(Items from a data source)
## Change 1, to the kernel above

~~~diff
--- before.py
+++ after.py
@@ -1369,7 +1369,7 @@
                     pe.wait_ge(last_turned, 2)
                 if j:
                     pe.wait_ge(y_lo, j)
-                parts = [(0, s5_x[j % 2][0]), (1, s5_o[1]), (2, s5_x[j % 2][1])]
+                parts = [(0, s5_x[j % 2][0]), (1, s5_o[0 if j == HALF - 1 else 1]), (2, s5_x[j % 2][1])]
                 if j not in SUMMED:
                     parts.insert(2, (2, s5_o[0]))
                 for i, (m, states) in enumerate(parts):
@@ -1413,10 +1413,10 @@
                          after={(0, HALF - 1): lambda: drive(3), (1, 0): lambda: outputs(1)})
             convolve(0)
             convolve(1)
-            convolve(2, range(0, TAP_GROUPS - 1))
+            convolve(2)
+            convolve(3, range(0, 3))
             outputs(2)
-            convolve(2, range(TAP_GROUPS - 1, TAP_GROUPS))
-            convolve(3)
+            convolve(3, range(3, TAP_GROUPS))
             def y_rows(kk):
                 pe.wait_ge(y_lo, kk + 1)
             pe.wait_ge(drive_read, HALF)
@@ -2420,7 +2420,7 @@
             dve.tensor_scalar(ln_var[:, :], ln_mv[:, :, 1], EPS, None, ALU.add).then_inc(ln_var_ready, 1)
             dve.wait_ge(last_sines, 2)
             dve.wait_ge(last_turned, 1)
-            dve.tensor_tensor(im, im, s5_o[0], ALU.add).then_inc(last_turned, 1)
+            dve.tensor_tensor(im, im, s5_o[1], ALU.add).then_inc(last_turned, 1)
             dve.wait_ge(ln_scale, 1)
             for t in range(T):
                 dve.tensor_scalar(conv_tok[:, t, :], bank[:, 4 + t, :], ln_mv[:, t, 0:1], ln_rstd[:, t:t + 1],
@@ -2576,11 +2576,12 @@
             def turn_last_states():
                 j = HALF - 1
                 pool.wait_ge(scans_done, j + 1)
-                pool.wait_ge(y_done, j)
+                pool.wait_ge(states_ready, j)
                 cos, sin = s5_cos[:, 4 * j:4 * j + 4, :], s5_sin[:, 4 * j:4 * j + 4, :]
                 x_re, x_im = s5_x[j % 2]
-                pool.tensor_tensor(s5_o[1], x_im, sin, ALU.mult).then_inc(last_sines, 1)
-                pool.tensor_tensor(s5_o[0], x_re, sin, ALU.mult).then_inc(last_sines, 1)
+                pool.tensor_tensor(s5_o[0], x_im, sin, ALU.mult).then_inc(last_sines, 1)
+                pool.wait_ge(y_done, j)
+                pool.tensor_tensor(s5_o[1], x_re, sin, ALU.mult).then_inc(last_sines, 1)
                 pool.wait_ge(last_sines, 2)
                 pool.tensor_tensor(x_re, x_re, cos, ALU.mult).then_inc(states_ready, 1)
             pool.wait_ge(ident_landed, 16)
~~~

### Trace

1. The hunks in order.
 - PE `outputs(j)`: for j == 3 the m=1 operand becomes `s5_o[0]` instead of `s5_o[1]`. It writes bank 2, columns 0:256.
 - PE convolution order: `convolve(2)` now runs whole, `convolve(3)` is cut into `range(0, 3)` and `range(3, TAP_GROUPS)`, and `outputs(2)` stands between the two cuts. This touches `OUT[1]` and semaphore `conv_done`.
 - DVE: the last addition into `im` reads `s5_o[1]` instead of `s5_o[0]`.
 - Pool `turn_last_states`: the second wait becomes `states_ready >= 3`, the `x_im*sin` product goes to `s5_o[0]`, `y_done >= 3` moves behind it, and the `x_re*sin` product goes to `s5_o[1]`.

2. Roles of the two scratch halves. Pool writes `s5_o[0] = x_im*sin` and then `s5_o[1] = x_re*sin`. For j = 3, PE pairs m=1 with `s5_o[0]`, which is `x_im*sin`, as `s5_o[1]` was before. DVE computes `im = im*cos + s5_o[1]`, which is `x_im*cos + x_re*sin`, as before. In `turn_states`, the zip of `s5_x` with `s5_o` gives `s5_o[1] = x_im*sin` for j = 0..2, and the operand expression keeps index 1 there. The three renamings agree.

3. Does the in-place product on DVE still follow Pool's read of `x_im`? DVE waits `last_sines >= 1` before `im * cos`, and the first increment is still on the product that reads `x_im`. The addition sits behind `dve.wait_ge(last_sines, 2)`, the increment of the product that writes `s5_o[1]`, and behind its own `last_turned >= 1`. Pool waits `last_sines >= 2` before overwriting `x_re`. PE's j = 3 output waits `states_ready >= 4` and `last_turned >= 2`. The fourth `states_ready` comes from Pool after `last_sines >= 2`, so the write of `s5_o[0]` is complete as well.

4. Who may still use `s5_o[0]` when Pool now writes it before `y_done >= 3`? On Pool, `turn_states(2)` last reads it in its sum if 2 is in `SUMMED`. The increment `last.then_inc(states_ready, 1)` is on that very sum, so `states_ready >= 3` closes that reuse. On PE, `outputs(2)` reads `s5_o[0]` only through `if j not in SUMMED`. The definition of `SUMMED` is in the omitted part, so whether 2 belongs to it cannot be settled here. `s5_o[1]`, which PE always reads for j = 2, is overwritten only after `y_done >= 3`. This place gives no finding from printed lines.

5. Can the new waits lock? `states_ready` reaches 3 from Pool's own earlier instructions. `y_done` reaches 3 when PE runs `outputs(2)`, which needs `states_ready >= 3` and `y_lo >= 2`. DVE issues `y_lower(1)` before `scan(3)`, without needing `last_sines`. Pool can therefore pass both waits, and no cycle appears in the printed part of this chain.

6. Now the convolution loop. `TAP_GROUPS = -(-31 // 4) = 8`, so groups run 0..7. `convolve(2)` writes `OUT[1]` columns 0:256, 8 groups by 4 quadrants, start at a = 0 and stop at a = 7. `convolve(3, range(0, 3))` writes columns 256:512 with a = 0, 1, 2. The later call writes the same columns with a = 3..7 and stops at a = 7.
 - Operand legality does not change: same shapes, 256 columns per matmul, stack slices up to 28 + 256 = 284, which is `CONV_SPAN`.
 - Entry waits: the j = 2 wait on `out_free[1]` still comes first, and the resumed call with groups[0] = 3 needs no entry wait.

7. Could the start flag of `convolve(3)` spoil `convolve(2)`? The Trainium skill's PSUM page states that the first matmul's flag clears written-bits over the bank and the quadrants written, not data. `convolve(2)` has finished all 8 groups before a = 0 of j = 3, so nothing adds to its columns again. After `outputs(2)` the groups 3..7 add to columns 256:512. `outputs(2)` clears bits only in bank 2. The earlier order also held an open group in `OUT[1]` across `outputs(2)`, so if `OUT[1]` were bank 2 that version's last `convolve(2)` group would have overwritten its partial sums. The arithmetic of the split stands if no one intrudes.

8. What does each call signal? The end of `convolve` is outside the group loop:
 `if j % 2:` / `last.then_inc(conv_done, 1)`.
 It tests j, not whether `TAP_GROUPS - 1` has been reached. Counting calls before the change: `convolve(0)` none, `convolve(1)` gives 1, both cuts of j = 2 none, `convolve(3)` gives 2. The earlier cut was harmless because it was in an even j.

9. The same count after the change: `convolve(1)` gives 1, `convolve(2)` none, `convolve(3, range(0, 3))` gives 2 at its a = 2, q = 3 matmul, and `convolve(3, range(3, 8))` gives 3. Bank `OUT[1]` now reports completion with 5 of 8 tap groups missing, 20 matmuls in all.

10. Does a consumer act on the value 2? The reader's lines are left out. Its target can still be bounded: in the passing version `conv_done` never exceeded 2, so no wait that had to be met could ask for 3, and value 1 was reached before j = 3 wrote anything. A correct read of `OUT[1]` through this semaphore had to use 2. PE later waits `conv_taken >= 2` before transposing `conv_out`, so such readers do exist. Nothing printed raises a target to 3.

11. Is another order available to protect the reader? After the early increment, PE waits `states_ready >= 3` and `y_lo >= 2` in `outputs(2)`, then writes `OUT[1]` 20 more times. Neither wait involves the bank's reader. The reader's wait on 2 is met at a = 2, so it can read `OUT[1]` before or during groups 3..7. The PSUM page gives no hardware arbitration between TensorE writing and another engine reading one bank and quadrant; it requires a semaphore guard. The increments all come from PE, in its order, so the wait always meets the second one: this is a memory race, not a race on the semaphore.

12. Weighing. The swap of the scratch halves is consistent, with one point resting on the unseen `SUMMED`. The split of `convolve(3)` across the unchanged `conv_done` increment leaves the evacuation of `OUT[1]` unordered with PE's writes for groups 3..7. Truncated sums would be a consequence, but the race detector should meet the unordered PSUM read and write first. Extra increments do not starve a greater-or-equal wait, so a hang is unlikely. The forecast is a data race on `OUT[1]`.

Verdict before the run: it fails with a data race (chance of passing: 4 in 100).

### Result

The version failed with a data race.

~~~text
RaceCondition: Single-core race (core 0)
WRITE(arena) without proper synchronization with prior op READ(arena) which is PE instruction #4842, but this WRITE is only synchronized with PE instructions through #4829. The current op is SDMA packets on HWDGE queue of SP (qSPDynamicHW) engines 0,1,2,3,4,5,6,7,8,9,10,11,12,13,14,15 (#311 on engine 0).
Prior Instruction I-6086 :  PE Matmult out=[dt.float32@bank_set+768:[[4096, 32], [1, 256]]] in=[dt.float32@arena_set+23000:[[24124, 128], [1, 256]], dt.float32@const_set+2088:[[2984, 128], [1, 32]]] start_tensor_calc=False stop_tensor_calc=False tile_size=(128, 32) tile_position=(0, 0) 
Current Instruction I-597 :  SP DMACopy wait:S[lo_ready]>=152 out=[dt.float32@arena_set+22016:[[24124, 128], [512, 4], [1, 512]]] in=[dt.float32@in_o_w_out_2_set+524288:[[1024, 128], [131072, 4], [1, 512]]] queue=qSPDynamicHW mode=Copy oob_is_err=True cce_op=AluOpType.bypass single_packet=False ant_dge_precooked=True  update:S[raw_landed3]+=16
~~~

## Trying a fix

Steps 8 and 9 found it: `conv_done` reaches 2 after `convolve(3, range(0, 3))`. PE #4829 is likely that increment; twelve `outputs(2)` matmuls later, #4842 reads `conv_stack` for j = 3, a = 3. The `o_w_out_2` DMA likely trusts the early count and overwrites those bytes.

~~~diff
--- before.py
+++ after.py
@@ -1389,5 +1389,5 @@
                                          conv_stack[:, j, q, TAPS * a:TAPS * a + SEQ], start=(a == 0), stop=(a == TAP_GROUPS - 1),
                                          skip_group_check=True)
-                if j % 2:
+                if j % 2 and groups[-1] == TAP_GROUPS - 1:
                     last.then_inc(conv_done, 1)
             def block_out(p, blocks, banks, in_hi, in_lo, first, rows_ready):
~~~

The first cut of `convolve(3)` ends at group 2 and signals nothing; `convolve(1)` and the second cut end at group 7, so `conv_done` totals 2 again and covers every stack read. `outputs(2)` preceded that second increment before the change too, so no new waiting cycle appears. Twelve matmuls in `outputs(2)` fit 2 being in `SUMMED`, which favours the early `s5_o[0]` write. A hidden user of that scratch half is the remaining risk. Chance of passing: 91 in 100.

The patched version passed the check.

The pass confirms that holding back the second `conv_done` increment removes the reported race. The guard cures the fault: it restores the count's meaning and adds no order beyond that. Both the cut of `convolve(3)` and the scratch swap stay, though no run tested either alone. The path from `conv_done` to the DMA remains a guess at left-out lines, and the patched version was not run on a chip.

Exercise instructions:
Going through the data, tally the lines containing "instead" and report only the result.

Response:
2